Data extracted from a collection:
▽

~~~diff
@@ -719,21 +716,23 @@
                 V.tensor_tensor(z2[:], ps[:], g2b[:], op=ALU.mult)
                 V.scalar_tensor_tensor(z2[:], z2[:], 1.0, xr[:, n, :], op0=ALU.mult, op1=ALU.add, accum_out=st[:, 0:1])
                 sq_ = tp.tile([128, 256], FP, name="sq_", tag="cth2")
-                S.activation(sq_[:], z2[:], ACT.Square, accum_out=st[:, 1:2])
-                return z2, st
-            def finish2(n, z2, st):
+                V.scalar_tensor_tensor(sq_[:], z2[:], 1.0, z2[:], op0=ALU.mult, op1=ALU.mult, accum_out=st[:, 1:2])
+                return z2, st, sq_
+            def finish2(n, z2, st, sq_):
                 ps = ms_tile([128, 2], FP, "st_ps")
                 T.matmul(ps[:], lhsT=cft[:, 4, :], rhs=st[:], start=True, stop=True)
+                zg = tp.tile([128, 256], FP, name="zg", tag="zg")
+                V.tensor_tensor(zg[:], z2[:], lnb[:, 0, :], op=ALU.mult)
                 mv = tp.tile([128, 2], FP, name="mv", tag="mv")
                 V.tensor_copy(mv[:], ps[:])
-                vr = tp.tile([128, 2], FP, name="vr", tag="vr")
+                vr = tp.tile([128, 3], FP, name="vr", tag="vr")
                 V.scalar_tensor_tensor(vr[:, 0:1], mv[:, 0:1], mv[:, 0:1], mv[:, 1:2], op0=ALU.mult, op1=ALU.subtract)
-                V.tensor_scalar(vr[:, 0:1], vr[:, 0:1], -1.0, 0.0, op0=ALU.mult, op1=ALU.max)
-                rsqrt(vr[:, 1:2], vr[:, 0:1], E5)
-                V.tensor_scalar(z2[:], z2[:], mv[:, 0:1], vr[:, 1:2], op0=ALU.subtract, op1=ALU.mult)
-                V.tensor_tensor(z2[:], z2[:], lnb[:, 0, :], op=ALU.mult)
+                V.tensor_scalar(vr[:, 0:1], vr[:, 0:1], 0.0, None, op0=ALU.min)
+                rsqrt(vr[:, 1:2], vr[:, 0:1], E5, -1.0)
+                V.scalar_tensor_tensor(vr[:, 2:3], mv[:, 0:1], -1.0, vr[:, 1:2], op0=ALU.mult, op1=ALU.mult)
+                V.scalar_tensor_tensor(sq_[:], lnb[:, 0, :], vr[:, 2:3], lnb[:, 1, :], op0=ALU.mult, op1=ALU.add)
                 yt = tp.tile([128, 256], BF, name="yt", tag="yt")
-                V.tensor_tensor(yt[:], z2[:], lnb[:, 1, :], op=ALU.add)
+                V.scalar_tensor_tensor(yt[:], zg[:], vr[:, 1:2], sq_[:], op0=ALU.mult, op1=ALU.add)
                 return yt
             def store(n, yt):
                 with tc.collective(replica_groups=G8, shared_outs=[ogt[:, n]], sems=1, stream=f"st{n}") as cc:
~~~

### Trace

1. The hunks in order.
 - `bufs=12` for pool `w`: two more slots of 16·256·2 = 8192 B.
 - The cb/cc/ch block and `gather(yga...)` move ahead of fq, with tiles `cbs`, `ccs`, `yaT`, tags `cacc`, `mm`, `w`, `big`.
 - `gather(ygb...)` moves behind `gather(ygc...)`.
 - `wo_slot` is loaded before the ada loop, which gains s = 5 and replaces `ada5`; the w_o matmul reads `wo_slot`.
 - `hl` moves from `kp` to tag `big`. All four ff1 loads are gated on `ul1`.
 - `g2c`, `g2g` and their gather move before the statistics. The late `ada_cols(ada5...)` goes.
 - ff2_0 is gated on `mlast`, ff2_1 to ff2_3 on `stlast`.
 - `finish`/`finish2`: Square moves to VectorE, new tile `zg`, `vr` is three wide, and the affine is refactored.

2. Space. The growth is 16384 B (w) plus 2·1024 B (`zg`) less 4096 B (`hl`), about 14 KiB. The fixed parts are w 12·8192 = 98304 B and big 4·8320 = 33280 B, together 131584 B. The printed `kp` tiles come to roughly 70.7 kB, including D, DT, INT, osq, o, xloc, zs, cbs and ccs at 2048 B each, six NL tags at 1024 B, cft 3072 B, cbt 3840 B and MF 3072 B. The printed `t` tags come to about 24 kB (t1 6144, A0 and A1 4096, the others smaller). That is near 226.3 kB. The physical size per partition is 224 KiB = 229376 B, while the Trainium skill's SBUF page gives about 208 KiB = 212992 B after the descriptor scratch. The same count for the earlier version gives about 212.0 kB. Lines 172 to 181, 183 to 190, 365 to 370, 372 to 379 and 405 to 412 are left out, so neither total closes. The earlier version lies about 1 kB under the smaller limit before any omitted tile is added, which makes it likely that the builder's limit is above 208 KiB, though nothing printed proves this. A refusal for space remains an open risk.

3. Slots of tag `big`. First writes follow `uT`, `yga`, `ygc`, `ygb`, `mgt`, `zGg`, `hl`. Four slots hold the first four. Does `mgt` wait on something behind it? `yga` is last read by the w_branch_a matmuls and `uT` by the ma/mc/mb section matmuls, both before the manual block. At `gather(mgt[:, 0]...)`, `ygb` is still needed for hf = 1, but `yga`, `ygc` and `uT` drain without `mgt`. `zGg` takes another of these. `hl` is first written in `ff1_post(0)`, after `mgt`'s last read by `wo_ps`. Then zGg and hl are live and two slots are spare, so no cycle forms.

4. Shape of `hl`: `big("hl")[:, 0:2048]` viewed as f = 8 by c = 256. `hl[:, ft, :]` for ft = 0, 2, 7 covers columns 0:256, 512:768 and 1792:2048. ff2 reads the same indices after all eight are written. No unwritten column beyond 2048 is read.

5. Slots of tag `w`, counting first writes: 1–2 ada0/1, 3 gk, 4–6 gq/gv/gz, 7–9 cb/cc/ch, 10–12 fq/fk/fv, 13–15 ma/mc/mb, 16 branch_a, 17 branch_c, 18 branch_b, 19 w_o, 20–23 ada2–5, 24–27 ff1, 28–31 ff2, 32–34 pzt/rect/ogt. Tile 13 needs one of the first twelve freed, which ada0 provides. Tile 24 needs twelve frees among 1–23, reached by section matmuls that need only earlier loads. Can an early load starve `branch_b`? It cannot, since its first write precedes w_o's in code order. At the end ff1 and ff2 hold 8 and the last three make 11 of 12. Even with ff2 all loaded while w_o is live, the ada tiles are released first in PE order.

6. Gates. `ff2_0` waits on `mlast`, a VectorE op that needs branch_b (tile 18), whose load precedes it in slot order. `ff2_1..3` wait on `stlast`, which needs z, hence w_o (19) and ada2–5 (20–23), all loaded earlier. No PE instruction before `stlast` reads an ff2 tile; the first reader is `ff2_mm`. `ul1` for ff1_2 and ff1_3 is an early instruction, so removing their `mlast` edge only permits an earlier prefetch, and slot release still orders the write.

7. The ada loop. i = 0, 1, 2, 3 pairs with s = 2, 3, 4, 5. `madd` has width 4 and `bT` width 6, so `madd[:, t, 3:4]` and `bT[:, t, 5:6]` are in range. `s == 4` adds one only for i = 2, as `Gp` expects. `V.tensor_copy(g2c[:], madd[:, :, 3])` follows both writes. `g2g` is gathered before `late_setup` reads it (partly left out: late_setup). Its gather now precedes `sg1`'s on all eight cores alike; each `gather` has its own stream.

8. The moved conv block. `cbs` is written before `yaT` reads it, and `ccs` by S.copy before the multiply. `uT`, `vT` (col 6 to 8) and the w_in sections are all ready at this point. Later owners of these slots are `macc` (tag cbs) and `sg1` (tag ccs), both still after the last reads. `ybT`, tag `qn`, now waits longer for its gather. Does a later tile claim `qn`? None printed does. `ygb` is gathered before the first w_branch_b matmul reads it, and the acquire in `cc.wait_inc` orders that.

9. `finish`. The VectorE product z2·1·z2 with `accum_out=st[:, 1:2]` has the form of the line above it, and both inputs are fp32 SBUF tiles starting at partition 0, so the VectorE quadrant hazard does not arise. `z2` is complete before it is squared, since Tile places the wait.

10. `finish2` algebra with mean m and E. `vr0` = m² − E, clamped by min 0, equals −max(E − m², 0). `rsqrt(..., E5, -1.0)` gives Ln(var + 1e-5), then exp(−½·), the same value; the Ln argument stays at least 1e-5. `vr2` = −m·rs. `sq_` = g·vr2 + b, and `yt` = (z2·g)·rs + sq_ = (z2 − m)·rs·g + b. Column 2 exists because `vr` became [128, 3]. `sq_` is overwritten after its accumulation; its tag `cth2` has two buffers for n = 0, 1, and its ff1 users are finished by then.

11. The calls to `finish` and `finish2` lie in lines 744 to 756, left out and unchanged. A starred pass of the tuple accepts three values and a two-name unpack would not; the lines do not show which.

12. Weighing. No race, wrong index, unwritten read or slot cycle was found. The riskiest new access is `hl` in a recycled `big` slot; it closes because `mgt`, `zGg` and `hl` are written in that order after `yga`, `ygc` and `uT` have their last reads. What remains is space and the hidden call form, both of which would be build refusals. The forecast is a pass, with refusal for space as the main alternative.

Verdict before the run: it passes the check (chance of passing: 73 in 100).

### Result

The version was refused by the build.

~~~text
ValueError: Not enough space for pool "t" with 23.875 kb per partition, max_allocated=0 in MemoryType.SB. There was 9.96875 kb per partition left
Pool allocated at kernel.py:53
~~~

△

EXERCISE DIRECTIONS:
Could you return exactly the stretch of the data above that starts at the line with "is loaded before" and ends at the line with "2. Space. The", both lines included?

WRITTEN RESPONSE:
 - `wo_slot` is loaded before the ada loop, which gains s = 5 and replaces `ada5`; the w_o matmul reads `wo_slot`.
 - `hl` moves from `kp` to tag `big`. All four ff1 loads are gated on `ul1`.
 - `g2c`, `g2g` and their gather move before the statistics. The late `ada_cols(ada5...)` goes.
 - ff2_0 is gated on `mlast`, ff2_1 to ff2_3 on `stlast`.
 - `finish`/`finish2`: Square moves to VectorE, new tile `zg`, `vr` is three wide, and the affine is refactored.

2. Space. The growth is 16384 B (w) plus 2·1024 B (`zg`) less 4096 B (`hl`), about 14 KiB. The fixed parts are w 12·8192 = 98304 B and big 4·8320 = 33280 B, together 131584 B. The printed `kp` tiles come to roughly 70.7 kB, including D, DT, INT, osq, o, xloc, zs, cbs and ccs at 2048 B each, six NL tags at 1024 B, cft 3072 B, cbt 3840 B and MF 3072 B. The printed `t` tags come to about 24 kB (t1 6144, A0 and A1 4096, the others smaller). That is near 226.3 kB. The physical size per partition is 224 KiB = 229376 B, while the Trainium skill's SBUF page gives about 208 KiB = 212992 B after the descriptor scratch. The same count for the earlier version gives about 212.0 kB. Lines 172 to 181, 183 to 190, 365 to 370, 372 to 379 and 405 to 412 are left out, so neither total closes. The earlier version lies about 1 kB under the smaller limit before any omitted tile is added, which makes it likely that the builder's limit is above 208 KiB, though nothing printed proves this. A refusal for space remains an open risk.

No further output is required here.